[EXERCISE OBJECTIVE]
Look below for the line holding "the wait under" and the line holding "on the last.". Transcribe exactly those lines and all lines between them, nothing more.

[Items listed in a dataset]
#####

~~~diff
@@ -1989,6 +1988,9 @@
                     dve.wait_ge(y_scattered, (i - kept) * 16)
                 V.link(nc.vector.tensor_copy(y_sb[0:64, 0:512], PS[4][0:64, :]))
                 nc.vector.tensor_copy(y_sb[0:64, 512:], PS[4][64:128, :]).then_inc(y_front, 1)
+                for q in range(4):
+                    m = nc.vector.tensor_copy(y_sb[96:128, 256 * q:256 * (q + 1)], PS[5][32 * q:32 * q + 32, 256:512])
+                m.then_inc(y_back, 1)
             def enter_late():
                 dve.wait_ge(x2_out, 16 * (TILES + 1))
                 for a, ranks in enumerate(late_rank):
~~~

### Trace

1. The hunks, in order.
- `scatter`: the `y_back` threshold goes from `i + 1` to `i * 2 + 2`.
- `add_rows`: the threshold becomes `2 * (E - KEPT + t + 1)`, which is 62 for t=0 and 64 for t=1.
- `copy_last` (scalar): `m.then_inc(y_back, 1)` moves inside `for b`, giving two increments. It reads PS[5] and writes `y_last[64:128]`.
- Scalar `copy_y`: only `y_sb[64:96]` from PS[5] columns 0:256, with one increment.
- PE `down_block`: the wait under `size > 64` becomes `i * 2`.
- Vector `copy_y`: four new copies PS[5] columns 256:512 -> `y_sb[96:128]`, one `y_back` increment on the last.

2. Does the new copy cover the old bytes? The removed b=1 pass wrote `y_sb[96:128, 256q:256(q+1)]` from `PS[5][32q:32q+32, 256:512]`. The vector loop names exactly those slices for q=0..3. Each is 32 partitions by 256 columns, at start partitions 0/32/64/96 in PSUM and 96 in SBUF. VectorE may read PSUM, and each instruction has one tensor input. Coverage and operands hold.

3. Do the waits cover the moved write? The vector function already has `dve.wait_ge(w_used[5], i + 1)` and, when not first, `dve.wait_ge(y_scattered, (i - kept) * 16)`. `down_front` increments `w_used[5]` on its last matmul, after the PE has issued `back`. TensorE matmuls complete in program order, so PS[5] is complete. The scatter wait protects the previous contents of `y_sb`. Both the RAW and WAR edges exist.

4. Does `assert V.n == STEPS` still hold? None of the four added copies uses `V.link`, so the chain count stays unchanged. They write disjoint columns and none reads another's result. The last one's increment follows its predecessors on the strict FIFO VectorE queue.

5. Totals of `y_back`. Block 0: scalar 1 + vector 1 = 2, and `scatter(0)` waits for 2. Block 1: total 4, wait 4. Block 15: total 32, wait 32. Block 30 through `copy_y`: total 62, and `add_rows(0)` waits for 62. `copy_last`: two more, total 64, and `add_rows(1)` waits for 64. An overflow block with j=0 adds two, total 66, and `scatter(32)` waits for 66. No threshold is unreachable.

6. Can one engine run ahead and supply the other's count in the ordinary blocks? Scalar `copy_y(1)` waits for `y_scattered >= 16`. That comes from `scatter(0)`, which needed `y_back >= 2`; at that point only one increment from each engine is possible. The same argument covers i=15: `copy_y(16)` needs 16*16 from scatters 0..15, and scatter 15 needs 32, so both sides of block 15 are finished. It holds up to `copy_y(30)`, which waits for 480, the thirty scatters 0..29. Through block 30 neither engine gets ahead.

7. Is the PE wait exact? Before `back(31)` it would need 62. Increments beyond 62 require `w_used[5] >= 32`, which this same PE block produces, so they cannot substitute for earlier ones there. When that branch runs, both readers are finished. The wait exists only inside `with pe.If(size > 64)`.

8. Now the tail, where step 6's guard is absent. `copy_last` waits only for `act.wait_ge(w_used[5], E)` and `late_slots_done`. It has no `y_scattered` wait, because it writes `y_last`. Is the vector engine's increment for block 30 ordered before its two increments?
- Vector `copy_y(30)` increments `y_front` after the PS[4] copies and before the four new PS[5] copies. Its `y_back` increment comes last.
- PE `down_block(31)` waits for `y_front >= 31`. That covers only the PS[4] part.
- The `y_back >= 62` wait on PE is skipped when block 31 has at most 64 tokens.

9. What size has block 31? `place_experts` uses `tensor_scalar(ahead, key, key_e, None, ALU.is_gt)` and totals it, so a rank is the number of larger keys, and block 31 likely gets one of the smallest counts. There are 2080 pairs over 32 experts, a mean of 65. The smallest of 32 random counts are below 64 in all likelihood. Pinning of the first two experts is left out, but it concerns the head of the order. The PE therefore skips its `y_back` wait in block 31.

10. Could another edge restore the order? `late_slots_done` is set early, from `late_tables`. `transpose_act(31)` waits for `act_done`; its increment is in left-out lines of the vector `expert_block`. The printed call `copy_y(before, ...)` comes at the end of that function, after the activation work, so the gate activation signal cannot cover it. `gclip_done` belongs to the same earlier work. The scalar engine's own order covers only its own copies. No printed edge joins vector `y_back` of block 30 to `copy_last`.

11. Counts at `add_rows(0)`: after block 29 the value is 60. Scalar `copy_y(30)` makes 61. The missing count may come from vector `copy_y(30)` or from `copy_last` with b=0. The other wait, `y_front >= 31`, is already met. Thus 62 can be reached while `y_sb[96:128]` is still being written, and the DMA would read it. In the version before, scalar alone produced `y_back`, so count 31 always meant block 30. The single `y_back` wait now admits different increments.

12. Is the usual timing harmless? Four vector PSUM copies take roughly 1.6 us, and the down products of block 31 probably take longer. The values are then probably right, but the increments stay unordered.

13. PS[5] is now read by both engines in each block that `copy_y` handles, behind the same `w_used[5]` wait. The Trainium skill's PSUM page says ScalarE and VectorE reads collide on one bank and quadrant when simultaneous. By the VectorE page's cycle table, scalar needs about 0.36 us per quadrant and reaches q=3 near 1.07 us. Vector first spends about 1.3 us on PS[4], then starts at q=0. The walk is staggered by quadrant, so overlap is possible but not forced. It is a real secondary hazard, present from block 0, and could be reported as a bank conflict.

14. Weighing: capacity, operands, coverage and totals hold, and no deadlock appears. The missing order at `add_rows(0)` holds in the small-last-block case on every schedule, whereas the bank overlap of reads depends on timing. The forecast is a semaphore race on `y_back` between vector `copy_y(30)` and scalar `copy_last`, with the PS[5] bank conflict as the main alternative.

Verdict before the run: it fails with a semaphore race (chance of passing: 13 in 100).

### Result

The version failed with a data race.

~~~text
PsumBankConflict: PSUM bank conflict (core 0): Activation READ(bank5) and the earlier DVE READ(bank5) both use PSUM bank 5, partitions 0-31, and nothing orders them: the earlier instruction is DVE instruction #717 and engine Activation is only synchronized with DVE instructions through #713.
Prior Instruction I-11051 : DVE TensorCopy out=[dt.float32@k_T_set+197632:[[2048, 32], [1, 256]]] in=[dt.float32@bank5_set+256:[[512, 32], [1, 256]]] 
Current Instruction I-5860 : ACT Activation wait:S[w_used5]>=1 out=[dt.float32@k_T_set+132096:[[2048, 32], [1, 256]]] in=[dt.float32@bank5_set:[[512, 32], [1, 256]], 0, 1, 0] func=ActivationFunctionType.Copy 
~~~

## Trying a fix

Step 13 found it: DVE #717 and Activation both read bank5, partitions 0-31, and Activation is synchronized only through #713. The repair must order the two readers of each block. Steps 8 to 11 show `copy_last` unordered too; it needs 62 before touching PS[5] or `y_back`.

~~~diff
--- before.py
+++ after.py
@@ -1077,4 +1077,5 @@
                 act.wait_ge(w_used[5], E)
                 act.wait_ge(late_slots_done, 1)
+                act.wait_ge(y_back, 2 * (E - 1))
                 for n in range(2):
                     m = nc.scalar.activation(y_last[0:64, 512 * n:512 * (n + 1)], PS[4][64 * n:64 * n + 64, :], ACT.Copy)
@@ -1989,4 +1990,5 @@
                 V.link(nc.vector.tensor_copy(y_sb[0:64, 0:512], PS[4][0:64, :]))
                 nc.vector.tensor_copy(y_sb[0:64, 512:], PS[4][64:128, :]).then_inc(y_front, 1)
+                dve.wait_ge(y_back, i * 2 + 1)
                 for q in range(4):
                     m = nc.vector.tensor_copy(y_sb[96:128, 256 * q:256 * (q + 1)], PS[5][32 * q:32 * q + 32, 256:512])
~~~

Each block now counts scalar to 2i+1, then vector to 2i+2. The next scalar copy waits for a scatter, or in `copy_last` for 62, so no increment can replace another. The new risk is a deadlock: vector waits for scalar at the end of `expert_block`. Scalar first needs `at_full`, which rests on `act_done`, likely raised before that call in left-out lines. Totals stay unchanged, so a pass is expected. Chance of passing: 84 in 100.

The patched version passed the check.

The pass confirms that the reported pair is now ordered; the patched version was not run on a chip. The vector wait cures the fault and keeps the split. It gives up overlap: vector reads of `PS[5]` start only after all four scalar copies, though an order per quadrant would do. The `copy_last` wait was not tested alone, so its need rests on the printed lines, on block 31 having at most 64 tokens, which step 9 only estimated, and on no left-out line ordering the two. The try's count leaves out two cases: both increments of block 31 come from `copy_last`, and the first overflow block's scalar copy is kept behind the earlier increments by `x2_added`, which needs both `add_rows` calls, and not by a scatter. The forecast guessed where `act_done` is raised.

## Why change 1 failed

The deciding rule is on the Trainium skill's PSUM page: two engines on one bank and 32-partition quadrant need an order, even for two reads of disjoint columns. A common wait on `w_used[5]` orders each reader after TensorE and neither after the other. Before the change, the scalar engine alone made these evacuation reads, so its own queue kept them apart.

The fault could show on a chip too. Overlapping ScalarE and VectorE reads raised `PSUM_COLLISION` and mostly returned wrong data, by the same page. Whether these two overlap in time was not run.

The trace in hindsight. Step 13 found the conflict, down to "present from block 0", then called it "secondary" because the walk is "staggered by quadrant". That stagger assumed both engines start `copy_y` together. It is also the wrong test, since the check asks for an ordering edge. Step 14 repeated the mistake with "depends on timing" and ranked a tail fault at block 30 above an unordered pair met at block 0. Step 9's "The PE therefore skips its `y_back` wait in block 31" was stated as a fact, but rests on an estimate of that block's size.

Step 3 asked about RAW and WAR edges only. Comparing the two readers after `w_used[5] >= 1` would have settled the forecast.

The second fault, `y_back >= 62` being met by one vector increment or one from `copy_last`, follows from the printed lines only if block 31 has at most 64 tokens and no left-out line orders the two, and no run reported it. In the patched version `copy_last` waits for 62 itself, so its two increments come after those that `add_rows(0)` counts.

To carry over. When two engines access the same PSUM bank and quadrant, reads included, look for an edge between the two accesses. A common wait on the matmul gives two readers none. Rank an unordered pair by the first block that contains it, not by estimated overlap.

#####

[REPLY]
- PE `down_block`: the wait under `size > 64` becomes `i * 2`.
- Vector `copy_y`: four new copies PS[5] columns 256:512 -> `y_sb[96:128]`, one `y_back` increment on the last.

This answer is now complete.